→ **DESCRIPTION OF THE TASK**
After finding the line that contains "16. Weighing: bank", reproduce it and each line below it through the end of the listing, exactly, with nothing added.

→ **DATA SHOWN**
※

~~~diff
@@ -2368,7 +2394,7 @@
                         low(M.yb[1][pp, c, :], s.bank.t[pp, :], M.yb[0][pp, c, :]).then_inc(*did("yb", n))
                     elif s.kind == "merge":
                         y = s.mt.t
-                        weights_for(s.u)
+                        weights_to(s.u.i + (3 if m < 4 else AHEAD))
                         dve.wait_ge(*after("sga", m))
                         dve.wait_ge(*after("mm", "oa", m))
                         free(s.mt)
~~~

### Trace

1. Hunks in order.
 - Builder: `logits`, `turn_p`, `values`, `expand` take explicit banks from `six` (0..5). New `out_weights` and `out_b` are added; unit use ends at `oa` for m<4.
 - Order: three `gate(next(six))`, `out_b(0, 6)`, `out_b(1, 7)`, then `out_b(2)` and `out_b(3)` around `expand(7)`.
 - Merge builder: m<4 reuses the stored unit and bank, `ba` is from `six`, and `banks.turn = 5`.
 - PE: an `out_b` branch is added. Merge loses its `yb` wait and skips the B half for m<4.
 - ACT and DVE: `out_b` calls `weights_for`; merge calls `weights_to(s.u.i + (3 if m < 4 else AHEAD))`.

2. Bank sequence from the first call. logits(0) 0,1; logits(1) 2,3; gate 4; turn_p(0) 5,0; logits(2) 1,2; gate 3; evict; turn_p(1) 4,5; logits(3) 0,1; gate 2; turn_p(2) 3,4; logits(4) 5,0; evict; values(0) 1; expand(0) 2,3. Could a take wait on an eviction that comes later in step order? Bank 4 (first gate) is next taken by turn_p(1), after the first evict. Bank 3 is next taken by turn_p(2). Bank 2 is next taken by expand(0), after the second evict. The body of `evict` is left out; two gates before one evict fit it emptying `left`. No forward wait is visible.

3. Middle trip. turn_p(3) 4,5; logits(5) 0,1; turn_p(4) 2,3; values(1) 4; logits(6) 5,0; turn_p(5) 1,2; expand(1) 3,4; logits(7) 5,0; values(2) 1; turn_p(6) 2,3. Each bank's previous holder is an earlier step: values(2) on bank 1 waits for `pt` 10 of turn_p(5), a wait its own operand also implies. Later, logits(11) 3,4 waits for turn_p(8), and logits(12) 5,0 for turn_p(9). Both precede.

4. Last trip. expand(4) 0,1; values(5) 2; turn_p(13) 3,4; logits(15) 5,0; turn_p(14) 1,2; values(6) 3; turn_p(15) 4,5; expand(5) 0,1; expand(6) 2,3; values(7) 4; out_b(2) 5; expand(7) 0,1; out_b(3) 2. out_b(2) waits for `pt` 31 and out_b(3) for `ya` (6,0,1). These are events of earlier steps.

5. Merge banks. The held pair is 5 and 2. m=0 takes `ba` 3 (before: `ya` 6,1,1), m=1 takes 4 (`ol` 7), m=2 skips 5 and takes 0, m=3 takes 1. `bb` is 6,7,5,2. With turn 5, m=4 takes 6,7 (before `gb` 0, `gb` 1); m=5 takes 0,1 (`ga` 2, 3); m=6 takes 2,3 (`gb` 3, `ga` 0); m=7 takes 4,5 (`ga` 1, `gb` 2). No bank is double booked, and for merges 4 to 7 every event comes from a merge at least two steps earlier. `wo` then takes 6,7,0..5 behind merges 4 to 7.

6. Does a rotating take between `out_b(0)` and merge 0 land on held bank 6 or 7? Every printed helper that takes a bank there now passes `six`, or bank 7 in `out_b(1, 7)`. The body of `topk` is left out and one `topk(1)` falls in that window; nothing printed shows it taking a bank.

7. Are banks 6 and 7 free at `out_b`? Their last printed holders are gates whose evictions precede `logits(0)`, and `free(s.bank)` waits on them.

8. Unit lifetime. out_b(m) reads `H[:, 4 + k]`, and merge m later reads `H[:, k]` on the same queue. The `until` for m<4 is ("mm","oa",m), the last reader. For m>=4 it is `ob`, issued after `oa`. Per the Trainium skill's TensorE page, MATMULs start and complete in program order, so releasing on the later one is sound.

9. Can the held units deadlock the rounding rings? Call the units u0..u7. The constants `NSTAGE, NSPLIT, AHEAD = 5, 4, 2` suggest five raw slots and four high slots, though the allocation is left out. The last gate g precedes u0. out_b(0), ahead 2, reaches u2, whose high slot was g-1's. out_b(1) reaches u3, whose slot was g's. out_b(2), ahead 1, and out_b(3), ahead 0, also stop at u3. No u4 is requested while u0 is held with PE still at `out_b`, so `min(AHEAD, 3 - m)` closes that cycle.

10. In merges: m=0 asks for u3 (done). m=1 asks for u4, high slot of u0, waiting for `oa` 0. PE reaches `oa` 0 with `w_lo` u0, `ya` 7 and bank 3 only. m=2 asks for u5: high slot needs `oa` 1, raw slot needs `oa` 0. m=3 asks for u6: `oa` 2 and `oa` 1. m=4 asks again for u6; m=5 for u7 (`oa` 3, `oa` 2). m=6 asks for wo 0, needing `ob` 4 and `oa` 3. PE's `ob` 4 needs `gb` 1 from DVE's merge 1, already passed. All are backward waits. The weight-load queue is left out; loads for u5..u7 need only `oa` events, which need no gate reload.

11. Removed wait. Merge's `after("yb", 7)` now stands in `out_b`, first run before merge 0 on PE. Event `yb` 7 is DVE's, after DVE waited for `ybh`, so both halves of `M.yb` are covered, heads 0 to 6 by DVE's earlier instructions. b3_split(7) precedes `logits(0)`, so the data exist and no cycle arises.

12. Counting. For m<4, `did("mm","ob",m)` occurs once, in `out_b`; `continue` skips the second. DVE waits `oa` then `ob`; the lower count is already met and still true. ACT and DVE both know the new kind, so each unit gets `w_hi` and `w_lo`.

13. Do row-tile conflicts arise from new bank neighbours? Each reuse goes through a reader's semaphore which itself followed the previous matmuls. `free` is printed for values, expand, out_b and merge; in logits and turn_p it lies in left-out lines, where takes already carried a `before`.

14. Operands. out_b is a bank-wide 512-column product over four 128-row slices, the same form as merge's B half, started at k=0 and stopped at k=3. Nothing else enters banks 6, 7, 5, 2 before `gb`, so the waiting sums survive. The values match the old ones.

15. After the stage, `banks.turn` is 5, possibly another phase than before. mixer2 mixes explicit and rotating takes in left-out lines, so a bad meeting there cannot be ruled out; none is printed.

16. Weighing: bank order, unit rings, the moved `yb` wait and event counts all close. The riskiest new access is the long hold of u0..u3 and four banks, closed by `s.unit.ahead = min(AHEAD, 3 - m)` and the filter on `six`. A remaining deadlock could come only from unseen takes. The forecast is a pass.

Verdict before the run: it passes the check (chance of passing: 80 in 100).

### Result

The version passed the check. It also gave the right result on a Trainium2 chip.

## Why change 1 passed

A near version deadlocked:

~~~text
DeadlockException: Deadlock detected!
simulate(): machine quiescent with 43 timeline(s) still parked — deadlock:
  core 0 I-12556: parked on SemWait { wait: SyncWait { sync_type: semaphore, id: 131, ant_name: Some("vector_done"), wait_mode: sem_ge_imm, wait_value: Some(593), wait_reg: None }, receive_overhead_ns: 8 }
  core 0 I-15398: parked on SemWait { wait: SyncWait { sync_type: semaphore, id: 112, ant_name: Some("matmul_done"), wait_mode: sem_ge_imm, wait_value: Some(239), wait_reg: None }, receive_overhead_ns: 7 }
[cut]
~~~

※

→ **RESULT BELOW**
16. Weighing: bank order, unit rings, the moved `yb` wait and event counts all close. The riskiest new access is the long hold of u0..u3 and four banks, closed by `s.unit.ahead = min(AHEAD, 3 - m)` and the filter on `six`. A remaining deadlock could come only from unseen takes. The forecast is a pass.

Verdict before the run: it passes the check (chance of passing: 80 in 100).

### Result

The version passed the check. It also gave the right result on a Trainium2 chip.

## Why change 1 passed

A near version deadlocked:

~~~text
DeadlockException: Deadlock detected!
simulate(): machine quiescent with 43 timeline(s) still parked — deadlock:
  core 0 I-12556: parked on SemWait { wait: SyncWait { sync_type: semaphore, id: 131, ant_name: Some("vector_done"), wait_mode: sem_ge_imm, wait_value: Some(593), wait_reg: None }, receive_overhead_ns: 8 }
  core 0 I-15398: parked on SemWait { wait: SyncWait { sync_type: semaphore, id: 112, ant_name: Some("matmul_done"), wait_mode: sem_ge_imm, wait_value: Some(239), wait_reg: None }, receive_overhead_ns: 7 }
[cut]
~~~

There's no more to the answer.